* [Supplied records]:
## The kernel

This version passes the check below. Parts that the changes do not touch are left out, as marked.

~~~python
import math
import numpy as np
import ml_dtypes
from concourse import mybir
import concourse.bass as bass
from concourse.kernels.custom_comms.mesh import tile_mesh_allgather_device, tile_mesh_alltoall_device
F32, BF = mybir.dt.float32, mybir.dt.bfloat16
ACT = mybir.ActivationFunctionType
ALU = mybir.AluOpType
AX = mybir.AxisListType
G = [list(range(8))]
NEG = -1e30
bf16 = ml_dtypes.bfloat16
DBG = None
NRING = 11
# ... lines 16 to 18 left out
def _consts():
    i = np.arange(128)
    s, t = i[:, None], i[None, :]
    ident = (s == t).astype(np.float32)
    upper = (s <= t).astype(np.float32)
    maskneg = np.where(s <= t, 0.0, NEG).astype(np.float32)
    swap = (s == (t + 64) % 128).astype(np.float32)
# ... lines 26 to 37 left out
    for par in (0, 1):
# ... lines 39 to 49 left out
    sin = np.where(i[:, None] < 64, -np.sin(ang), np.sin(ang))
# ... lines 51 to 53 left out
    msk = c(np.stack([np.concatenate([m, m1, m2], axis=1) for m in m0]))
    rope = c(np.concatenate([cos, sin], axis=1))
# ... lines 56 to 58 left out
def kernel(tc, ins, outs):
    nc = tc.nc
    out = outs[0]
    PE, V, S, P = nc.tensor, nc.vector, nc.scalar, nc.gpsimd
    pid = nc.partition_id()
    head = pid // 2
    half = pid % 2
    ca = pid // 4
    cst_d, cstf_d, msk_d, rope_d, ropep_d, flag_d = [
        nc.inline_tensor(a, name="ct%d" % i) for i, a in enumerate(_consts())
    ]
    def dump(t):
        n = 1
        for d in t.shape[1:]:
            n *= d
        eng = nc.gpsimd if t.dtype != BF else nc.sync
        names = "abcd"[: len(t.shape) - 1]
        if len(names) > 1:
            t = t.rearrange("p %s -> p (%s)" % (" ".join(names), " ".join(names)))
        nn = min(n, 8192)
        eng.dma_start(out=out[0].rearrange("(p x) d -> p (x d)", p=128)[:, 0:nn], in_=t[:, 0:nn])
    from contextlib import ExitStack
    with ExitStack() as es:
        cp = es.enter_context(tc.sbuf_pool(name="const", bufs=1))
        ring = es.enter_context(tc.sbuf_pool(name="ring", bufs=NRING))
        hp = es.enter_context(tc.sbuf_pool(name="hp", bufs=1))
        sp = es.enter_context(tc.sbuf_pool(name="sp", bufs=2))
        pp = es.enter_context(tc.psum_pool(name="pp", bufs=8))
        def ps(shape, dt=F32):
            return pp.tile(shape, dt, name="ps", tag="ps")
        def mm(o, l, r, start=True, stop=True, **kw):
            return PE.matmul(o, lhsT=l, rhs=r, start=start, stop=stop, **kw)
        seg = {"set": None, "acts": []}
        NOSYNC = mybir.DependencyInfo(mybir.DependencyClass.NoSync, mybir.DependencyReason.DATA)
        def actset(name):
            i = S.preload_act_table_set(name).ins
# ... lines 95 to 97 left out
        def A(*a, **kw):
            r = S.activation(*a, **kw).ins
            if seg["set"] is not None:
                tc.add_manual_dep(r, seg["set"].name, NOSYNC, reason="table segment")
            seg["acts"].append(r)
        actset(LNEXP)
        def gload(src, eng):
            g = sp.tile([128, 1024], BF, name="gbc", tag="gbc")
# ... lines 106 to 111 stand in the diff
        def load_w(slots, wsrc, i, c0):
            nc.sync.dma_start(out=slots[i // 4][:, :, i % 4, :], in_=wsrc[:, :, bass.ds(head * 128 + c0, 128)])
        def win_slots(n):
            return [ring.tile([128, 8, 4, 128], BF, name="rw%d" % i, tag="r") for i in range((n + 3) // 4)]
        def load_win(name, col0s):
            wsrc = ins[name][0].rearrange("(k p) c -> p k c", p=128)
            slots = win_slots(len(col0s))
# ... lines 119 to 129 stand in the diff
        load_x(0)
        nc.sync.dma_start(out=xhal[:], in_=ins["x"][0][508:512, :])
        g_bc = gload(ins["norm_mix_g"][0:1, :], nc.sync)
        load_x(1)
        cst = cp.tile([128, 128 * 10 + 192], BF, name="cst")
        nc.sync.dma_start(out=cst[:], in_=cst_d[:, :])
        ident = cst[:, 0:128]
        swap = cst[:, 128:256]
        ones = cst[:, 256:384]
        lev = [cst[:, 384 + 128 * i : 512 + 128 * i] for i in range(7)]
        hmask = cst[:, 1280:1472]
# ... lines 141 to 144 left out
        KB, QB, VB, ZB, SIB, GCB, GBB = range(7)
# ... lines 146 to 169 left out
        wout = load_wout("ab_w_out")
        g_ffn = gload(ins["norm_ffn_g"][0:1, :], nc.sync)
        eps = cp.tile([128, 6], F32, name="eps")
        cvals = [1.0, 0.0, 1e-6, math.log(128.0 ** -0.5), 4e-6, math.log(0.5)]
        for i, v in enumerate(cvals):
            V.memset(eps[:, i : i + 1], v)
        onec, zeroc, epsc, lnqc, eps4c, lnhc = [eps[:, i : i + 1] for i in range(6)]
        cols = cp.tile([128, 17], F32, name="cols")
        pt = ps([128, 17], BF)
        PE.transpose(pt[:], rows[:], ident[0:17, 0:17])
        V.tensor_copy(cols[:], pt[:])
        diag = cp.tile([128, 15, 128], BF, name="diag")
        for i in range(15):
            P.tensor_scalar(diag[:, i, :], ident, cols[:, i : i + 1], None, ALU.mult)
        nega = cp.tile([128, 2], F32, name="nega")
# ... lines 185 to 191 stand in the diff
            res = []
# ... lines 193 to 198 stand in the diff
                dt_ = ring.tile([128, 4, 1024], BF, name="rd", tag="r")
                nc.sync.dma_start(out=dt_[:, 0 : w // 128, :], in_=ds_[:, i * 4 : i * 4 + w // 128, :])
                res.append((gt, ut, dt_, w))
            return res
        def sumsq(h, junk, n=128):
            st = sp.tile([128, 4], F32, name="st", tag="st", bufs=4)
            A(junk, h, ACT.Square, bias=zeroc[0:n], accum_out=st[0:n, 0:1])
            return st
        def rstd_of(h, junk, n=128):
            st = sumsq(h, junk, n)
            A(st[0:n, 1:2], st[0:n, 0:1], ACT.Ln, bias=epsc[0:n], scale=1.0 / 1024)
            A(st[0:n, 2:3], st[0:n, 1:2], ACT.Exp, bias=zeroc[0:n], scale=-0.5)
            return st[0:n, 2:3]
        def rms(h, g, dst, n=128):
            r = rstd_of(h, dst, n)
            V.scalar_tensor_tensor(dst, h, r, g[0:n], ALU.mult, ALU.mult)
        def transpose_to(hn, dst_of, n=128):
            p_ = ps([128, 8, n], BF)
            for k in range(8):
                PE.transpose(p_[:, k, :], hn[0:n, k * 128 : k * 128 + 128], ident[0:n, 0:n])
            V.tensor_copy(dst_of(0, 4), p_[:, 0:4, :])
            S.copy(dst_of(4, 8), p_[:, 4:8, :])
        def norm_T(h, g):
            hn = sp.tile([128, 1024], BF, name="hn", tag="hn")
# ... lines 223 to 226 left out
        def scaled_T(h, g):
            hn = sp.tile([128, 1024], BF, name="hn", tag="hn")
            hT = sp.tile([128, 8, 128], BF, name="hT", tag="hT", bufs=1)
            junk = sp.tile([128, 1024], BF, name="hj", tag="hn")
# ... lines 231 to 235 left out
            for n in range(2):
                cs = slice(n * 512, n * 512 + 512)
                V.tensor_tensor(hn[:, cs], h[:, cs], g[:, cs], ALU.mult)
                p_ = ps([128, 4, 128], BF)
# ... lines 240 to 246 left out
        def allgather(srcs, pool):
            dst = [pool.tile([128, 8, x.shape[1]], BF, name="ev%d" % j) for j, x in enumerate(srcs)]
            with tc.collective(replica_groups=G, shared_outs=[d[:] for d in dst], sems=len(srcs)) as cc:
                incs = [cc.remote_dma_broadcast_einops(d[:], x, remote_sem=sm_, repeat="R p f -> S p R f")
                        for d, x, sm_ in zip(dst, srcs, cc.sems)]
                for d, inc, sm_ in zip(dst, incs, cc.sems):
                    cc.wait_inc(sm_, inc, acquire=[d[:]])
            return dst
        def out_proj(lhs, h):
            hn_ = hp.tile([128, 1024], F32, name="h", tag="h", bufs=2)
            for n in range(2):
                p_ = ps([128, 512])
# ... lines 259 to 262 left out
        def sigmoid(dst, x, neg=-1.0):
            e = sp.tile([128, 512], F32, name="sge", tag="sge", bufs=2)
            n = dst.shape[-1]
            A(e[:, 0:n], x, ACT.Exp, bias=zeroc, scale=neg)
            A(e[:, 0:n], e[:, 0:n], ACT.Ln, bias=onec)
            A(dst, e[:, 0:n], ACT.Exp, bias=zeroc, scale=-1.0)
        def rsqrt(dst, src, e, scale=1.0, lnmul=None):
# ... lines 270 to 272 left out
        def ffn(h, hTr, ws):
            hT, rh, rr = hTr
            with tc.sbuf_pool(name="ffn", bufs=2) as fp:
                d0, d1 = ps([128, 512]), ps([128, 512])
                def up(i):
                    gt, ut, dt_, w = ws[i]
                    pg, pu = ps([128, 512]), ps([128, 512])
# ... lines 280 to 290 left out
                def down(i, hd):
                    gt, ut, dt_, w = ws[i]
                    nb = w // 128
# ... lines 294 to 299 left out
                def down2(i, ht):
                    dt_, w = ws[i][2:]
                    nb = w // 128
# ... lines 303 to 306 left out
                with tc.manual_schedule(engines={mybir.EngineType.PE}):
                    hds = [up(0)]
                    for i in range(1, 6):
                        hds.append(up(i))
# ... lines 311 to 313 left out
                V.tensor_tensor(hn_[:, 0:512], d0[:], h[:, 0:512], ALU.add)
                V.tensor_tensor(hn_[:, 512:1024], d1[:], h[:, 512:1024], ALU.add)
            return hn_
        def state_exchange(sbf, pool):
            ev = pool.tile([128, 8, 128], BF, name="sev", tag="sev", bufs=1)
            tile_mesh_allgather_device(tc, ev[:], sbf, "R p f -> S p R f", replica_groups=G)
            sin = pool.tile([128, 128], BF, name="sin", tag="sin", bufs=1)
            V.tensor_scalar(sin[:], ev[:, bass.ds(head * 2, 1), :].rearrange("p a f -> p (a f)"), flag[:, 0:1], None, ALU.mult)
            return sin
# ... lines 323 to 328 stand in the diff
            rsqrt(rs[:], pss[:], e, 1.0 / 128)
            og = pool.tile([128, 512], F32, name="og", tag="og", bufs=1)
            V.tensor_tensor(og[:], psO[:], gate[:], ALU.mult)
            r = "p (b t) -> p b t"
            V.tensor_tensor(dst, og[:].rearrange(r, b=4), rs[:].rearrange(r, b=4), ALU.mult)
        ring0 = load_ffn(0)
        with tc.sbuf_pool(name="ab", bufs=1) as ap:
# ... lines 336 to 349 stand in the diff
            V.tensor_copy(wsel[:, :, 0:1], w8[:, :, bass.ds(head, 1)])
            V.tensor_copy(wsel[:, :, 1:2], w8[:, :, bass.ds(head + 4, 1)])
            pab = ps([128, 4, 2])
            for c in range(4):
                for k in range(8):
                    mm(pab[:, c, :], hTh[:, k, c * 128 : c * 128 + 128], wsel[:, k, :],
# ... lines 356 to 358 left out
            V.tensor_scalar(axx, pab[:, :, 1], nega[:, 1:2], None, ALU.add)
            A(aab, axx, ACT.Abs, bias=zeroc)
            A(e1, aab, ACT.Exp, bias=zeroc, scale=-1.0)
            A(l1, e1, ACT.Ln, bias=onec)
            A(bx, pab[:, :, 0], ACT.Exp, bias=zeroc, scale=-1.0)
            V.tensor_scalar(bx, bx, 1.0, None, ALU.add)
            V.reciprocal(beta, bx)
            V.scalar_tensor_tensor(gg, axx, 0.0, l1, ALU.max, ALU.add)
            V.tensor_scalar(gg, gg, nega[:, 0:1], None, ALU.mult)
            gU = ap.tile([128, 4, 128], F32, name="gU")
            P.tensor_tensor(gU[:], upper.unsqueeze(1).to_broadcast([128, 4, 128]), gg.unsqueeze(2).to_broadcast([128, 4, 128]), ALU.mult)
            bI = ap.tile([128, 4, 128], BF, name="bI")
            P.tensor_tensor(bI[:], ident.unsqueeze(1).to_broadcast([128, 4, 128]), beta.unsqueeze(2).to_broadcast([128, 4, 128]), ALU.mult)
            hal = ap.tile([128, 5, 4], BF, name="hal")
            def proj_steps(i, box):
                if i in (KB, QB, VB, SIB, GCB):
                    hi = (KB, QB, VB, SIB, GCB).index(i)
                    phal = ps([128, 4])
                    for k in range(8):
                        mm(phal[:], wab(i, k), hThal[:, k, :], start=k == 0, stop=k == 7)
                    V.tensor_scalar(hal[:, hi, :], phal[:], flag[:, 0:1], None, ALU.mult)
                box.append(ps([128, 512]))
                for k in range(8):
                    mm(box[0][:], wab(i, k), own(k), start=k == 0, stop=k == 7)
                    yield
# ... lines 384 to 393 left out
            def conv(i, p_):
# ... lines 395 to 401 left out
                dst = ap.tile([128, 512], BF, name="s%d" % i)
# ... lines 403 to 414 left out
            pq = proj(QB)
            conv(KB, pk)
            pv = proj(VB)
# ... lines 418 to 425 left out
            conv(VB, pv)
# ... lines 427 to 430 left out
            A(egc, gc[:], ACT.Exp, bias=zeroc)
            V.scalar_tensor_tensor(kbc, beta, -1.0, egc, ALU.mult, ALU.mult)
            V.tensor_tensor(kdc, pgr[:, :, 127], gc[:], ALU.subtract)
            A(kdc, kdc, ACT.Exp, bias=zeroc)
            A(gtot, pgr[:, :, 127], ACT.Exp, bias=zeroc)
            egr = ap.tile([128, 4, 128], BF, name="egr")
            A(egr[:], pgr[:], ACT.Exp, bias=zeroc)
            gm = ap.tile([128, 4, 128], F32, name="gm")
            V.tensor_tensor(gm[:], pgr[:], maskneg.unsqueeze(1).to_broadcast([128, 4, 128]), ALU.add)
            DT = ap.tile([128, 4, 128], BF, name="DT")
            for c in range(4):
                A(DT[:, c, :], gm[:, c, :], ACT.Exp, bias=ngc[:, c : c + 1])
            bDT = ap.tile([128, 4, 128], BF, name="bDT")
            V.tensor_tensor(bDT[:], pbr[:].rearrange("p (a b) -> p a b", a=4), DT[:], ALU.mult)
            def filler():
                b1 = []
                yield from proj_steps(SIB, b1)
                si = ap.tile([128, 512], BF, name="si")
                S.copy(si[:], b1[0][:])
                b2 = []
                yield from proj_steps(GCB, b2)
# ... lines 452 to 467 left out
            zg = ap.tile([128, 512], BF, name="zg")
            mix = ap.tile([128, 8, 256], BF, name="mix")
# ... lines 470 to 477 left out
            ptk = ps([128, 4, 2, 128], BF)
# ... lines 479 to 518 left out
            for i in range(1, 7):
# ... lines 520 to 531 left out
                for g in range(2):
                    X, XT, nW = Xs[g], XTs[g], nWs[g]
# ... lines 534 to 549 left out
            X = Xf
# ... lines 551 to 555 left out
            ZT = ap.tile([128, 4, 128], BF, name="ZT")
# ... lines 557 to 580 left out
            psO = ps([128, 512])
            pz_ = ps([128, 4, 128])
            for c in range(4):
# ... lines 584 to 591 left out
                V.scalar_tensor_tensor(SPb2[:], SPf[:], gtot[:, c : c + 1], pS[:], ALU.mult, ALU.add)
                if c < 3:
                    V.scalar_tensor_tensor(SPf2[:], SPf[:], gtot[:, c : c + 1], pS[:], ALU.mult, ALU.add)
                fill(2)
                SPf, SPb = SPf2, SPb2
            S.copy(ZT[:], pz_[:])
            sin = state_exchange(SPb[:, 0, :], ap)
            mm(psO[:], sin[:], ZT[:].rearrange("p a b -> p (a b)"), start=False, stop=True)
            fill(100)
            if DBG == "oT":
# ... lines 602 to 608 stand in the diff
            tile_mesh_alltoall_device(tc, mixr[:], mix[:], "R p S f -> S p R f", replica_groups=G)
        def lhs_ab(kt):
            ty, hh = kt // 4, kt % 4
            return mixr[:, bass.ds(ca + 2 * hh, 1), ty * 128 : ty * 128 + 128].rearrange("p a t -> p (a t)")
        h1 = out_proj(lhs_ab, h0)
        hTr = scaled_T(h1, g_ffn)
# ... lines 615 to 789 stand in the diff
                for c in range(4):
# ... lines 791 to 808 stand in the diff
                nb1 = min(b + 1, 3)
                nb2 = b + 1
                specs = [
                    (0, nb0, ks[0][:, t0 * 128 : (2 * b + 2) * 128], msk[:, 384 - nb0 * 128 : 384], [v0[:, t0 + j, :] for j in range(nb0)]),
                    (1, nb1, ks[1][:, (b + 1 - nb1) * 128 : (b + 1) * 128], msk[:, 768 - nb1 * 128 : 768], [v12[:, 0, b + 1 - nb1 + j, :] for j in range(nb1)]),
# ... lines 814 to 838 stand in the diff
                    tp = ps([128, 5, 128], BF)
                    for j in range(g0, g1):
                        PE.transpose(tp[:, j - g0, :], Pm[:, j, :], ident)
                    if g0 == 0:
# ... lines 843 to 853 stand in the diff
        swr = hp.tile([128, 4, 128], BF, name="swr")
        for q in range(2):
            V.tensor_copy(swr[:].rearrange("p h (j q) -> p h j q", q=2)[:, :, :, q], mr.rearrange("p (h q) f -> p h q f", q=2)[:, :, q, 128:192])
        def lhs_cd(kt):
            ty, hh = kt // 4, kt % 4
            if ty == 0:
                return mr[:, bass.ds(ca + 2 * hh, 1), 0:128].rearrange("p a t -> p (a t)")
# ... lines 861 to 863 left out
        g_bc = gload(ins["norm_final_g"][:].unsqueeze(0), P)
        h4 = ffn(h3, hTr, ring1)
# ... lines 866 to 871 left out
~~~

* [What you are asked to do]:
Should a line in the material contain "math", copy it.

* [Result for this exercise]:
import math
        cvals = [1.0, 0.0, 1e-6, math.log(128.0 ** -0.5), 4e-6, math.log(0.5)]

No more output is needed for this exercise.